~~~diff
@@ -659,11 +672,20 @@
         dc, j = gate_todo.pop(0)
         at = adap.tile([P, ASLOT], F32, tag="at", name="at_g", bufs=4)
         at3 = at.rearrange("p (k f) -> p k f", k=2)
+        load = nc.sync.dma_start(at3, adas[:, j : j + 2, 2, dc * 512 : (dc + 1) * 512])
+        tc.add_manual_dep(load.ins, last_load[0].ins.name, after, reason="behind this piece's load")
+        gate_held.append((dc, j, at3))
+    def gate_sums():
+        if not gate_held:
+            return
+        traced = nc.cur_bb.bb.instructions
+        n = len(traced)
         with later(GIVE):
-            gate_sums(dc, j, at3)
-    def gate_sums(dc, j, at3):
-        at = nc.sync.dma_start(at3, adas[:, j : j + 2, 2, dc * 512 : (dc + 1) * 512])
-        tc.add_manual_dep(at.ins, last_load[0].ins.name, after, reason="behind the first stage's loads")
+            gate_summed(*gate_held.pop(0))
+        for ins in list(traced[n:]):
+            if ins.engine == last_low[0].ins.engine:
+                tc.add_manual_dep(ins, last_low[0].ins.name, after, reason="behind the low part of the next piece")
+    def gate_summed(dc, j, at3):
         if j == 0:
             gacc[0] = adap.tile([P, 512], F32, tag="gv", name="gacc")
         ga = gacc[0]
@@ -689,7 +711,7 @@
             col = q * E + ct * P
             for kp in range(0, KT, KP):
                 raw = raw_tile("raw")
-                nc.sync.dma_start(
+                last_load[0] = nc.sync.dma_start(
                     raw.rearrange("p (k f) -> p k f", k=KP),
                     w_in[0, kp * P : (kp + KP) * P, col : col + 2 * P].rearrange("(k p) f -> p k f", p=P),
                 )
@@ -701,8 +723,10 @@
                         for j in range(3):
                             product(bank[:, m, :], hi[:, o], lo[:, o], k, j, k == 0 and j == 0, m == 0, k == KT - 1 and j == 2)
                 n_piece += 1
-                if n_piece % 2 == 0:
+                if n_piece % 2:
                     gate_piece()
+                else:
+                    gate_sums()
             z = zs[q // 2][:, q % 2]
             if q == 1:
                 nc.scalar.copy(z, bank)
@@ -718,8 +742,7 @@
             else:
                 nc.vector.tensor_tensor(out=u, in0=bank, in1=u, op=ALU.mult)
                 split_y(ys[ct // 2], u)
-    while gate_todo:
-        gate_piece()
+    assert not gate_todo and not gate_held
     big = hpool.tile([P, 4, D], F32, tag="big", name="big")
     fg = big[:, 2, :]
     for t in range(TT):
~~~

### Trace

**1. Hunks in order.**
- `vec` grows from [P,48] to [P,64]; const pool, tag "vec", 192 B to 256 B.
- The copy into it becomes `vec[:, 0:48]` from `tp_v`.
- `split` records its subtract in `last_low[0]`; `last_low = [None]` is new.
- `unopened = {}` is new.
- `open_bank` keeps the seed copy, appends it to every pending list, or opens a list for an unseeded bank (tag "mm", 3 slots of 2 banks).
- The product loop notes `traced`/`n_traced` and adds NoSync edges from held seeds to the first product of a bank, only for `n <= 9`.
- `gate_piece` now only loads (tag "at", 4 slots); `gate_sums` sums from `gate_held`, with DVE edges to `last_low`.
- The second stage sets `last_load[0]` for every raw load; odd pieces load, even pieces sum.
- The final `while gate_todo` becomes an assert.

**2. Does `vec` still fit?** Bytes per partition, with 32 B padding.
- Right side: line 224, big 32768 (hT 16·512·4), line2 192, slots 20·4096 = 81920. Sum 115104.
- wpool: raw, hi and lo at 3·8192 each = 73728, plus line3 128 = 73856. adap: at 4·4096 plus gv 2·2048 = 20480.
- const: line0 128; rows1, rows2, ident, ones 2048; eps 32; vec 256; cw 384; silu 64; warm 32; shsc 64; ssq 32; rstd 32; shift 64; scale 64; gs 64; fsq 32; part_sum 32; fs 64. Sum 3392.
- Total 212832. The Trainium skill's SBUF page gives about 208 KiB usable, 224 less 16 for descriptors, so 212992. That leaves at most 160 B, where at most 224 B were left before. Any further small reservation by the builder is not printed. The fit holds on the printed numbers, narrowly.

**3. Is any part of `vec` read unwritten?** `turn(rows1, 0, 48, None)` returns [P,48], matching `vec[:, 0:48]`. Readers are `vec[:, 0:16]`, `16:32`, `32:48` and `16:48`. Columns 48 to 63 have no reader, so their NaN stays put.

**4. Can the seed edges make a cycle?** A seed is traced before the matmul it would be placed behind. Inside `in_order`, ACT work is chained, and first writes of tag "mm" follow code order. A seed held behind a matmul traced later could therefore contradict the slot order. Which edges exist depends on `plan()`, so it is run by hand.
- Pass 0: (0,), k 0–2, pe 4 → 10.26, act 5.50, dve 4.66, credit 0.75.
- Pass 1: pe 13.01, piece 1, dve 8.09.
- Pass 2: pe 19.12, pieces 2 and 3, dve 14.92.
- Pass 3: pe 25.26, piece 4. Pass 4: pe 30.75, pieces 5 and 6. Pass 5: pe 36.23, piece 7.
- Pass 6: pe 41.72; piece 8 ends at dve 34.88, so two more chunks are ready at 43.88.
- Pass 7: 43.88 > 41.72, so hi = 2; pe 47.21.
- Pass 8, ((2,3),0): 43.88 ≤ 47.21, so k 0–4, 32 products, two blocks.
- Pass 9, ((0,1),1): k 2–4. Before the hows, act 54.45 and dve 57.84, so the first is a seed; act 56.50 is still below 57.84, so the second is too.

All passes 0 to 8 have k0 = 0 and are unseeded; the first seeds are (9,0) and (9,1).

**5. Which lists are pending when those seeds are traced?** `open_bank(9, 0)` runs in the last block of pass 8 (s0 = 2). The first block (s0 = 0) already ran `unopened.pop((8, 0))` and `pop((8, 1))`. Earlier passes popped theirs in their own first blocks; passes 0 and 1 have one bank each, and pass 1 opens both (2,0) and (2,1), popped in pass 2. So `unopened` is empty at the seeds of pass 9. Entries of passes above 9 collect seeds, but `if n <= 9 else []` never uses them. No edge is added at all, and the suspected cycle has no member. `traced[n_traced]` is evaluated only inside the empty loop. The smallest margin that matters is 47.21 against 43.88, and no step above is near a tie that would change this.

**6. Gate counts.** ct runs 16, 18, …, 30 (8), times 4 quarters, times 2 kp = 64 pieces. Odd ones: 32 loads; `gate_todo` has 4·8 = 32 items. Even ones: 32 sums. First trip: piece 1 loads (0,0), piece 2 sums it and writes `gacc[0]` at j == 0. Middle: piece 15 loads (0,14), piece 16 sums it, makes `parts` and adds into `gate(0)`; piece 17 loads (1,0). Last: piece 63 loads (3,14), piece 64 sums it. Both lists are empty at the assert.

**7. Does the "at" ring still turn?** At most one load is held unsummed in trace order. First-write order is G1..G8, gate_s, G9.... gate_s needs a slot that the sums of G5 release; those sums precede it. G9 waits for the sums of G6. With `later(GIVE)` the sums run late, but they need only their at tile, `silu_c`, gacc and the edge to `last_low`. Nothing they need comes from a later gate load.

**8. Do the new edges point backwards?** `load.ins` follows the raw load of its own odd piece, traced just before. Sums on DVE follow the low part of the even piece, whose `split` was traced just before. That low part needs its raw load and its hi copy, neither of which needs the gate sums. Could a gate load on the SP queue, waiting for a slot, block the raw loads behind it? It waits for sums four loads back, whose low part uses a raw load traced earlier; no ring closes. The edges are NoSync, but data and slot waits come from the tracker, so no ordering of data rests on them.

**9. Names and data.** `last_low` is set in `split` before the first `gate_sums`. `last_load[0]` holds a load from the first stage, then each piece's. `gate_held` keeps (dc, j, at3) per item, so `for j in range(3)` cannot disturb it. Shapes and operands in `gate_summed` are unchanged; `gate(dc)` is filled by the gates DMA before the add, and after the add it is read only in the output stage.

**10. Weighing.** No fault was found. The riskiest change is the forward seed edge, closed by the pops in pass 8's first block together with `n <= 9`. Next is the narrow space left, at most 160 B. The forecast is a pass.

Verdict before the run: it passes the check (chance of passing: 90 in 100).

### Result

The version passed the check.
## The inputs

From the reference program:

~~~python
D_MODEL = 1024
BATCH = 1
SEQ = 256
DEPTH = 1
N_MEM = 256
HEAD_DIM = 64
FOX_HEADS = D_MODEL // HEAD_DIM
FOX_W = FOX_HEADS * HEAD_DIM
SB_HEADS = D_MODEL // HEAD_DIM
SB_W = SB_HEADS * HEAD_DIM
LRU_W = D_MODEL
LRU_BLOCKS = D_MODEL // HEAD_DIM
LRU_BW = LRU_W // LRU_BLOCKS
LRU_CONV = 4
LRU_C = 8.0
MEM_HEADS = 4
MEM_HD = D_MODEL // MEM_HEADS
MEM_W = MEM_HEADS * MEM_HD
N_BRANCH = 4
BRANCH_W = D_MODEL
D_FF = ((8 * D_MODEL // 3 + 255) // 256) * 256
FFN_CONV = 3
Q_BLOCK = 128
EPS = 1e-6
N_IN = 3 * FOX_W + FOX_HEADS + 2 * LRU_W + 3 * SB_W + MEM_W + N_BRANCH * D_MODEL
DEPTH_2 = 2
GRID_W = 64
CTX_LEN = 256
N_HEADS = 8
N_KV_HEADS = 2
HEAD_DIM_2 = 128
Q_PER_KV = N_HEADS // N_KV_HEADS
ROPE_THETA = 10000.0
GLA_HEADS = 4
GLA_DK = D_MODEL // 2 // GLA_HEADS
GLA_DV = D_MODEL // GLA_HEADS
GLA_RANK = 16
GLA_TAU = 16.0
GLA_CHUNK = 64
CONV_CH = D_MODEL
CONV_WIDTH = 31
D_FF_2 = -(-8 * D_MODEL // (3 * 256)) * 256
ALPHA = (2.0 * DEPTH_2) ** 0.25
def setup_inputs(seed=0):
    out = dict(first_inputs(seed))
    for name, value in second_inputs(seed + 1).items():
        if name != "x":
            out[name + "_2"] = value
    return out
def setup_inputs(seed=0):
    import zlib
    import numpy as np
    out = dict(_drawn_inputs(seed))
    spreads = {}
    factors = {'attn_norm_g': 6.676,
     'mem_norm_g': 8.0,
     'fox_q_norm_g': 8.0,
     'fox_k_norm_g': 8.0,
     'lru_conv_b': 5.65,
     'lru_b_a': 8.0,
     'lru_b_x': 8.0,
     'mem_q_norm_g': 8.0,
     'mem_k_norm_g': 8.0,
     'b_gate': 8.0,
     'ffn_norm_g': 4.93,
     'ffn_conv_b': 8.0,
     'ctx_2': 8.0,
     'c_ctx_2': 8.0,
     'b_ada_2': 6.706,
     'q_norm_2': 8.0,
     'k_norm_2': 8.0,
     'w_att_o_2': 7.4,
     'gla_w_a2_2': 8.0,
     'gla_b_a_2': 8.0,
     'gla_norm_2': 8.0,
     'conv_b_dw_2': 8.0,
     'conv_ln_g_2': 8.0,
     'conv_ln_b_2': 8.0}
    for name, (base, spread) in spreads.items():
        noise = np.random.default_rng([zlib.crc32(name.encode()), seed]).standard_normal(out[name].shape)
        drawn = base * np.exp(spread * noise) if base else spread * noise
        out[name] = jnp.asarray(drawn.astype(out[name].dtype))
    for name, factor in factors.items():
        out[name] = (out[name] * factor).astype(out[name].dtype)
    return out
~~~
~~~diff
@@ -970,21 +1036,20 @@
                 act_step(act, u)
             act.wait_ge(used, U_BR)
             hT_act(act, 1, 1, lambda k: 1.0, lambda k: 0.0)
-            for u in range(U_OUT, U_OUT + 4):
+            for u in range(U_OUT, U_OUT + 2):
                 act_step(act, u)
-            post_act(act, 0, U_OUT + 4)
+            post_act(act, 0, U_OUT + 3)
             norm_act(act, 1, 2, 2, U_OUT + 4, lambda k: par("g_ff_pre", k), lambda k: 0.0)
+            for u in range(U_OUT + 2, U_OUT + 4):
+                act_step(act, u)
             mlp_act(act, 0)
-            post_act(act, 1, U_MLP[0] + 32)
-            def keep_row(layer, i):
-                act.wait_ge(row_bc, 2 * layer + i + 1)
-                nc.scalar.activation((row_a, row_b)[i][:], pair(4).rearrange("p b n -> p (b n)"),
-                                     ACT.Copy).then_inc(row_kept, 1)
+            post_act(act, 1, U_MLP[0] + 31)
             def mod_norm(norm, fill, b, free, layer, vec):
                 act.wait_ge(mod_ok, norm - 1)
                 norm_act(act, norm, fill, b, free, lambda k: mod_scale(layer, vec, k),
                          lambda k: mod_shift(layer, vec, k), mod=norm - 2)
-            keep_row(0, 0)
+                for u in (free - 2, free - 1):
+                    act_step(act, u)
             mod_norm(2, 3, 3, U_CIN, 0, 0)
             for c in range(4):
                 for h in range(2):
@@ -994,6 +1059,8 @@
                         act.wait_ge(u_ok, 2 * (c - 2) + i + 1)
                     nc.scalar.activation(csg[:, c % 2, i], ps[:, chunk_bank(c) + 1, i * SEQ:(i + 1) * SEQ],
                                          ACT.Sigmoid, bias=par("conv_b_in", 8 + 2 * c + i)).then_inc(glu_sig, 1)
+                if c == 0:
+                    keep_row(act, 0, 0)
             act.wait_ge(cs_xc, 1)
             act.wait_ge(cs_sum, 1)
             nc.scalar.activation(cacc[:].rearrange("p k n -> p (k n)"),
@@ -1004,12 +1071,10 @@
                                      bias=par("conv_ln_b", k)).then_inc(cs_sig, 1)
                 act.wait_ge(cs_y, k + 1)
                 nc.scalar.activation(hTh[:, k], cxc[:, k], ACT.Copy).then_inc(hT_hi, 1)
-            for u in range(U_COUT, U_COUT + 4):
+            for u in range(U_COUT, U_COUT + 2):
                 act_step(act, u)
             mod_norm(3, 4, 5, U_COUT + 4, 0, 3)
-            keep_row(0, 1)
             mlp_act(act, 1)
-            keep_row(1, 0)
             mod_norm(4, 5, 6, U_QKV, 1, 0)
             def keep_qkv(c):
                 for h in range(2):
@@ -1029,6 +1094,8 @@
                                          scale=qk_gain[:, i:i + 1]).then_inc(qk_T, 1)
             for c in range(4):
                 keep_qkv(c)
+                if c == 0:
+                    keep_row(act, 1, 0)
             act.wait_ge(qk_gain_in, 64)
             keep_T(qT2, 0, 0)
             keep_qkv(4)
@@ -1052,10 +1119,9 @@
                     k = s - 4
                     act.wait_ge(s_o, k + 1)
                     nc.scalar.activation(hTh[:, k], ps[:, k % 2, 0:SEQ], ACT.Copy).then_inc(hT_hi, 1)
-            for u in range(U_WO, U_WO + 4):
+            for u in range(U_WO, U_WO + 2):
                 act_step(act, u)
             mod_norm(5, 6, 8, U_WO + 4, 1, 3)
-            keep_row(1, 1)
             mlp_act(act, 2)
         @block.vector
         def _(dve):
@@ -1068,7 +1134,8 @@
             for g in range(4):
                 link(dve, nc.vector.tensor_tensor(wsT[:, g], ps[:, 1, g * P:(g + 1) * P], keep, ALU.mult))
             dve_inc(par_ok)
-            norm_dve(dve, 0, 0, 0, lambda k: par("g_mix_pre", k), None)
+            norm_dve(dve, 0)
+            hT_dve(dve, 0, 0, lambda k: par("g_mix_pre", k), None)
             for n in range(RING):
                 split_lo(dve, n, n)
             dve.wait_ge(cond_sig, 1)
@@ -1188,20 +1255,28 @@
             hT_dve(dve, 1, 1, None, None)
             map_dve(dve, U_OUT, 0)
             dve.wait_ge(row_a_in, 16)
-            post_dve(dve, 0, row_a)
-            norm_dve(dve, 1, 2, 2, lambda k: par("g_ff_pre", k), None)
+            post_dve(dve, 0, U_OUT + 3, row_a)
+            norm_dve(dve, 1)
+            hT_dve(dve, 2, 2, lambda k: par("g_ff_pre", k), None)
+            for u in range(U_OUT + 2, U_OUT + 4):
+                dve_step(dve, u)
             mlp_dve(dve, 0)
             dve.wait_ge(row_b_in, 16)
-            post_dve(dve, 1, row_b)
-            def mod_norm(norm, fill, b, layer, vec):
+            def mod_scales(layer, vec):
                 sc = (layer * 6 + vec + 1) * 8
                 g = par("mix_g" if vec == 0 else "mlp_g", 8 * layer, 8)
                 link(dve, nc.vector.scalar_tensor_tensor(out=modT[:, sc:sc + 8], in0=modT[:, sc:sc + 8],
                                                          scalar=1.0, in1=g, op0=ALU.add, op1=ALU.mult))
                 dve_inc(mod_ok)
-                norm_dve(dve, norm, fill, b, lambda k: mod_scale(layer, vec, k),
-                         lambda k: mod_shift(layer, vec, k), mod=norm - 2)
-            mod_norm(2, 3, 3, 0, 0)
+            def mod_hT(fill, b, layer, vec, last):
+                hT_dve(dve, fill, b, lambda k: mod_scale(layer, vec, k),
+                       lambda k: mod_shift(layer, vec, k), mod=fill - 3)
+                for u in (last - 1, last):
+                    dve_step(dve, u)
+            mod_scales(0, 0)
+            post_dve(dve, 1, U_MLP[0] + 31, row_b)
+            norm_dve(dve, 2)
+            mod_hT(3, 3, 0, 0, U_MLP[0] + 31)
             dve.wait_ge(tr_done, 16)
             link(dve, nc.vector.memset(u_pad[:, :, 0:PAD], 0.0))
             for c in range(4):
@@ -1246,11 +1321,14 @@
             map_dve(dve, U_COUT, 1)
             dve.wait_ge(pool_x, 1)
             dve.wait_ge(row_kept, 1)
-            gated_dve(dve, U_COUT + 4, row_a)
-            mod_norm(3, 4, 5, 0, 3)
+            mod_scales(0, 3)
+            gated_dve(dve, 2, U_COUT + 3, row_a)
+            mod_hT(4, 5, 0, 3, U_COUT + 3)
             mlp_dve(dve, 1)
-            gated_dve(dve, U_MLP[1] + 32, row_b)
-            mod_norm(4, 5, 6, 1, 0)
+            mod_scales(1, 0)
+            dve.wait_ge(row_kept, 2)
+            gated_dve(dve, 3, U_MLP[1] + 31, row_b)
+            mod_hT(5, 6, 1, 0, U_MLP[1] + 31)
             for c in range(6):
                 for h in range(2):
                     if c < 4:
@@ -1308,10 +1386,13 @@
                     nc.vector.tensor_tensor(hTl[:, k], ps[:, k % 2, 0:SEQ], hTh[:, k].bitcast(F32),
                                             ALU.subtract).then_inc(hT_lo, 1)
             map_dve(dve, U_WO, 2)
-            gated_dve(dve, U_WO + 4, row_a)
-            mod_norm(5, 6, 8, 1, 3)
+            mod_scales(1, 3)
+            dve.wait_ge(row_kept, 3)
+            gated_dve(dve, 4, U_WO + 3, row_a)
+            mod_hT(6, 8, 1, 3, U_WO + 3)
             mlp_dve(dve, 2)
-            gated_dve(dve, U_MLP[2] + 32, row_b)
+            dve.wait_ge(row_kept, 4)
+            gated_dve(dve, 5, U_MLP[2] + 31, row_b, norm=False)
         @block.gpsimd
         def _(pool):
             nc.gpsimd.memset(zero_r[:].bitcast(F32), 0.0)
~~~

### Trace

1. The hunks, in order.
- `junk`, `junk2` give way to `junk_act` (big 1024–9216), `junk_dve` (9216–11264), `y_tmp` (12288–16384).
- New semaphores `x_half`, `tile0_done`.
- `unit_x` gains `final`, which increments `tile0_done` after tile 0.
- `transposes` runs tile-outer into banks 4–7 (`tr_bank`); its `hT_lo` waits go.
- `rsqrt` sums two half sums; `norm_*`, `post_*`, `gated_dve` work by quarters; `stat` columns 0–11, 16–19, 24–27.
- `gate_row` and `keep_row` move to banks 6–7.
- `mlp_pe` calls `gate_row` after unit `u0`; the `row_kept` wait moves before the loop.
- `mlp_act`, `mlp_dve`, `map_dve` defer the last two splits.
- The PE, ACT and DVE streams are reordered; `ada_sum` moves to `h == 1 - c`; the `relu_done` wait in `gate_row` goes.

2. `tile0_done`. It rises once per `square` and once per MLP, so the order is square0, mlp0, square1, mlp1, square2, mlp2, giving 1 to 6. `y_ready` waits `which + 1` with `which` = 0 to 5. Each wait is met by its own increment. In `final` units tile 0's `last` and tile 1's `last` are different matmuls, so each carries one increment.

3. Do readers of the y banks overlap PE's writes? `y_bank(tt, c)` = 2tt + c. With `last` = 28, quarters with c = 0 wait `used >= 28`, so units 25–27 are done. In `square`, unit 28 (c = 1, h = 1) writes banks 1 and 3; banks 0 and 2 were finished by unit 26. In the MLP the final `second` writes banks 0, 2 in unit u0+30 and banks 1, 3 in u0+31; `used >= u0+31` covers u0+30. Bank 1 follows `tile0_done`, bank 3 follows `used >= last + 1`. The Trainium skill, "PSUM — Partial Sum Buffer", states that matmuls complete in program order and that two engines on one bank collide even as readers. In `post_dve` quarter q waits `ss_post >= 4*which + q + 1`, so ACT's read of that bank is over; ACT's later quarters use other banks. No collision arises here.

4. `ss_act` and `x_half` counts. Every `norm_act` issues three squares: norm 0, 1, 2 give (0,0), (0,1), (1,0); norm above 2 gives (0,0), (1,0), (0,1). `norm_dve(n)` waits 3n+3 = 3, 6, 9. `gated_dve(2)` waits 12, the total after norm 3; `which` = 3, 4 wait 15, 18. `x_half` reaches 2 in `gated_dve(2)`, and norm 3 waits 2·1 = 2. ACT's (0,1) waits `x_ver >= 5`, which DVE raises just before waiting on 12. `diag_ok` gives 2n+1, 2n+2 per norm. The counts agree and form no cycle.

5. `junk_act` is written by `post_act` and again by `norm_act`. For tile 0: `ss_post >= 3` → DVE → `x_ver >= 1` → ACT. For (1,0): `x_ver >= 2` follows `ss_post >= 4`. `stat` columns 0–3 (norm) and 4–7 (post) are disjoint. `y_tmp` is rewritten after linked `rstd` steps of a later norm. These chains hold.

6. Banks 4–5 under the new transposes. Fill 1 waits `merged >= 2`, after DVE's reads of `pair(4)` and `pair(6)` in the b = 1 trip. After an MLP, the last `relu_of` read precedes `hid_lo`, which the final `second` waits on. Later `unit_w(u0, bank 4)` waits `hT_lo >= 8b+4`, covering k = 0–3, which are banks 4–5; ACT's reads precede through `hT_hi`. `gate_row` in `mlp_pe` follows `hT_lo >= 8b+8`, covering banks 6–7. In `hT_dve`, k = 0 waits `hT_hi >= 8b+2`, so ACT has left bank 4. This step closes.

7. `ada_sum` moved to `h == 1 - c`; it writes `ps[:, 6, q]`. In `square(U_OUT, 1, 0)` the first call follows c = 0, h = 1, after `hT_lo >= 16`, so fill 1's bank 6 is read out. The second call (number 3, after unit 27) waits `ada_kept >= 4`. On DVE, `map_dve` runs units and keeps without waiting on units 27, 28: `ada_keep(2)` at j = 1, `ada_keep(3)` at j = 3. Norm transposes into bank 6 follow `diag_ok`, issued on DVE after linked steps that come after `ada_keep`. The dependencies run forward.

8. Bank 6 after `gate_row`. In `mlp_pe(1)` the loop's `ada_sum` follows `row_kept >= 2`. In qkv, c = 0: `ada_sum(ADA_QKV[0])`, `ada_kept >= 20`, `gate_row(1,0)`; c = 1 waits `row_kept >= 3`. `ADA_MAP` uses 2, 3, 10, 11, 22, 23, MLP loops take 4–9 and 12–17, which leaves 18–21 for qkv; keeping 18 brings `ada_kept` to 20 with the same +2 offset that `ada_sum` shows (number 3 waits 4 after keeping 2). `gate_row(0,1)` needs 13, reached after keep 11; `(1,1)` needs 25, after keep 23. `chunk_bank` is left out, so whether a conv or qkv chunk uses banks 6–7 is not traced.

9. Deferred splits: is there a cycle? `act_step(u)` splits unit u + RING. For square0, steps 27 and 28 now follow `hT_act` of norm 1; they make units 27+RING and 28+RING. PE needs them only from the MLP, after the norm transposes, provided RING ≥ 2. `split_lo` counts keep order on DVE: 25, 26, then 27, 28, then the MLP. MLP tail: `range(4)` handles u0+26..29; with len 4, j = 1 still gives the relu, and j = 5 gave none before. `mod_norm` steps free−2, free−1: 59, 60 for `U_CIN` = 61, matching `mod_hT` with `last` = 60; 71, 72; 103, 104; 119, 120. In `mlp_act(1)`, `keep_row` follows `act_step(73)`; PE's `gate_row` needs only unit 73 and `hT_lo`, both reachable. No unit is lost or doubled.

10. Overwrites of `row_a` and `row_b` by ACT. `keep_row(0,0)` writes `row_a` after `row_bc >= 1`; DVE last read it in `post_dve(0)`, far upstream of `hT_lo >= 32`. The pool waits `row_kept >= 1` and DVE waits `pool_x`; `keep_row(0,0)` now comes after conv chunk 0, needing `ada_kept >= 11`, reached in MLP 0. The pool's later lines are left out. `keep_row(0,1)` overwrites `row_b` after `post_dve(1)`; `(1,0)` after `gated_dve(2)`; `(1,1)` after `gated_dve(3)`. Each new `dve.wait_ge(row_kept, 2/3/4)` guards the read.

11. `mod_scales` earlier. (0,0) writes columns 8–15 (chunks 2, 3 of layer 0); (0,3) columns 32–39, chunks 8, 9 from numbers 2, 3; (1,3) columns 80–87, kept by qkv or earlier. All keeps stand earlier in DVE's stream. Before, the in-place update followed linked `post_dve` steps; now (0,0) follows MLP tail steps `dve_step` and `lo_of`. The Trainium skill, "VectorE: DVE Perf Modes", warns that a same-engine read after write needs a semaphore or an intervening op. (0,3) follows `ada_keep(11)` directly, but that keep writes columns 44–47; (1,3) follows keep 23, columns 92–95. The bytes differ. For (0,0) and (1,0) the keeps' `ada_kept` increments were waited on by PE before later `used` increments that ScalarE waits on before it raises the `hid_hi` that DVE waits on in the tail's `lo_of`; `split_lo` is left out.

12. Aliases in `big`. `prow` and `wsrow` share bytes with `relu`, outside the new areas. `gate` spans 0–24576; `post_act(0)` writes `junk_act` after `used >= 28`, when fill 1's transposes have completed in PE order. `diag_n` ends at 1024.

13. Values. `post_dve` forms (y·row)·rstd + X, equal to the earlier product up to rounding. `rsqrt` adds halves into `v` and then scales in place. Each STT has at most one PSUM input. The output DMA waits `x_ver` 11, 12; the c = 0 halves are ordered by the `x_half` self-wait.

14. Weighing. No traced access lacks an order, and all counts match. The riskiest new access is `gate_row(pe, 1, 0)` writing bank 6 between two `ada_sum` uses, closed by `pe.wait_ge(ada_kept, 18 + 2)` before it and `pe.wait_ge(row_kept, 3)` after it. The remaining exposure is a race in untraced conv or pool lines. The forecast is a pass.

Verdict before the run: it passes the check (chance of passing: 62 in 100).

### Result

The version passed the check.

Task to carry out:
Copy out each line of the data above, exactly, if it lies between the line holding "32 B padding." and the line holding "- Pass 1: pe 13.01, piece 1, dve 8.09.", inclusive; copy no other line.

Solution to the problem:
**2. Does `vec` still fit?** Bytes per partition, with 32 B padding.
- Right side: line 224, big 32768 (hT 16·512·4), line2 192, slots 20·4096 = 81920. Sum 115104.
- wpool: raw, hi and lo at 3·8192 each = 73728, plus line3 128 = 73856. adap: at 4·4096 plus gv 2·2048 = 20480.
- const: line0 128; rows1, rows2, ident, ones 2048; eps 32; vec 256; cw 384; silu 64; warm 32; shsc 64; ssq 32; rstd 32; shift 64; scale 64; gs 64; fsq 32; part_sum 32; fs 64. Sum 3392.
- Total 212832. The Trainium skill's SBUF page gives about 208 KiB usable, 224 less 16 for descriptors, so 212992. That leaves at most 160 B, where at most 224 B were left before. Any further small reservation by the builder is not printed. The fit holds on the printed numbers, narrowly.

**3. Is any part of `vec` read unwritten?** `turn(rows1, 0, 48, None)` returns [P,48], matching `vec[:, 0:48]`. Readers are `vec[:, 0:16]`, `16:32`, `32:48` and `16:48`. Columns 48 to 63 have no reader, so their NaN stays put.

**4. Can the seed edges make a cycle?** A seed is traced before the matmul it would be placed behind. Inside `in_order`, ACT work is chained, and first writes of tag "mm" follow code order. A seed held behind a matmul traced later could therefore contradict the slot order. Which edges exist depends on `plan()`, so it is run by hand.
- Pass 0: (0,), k 0–2, pe 4 → 10.26, act 5.50, dve 4.66, credit 0.75.
- Pass 1: pe 13.01, piece 1, dve 8.09.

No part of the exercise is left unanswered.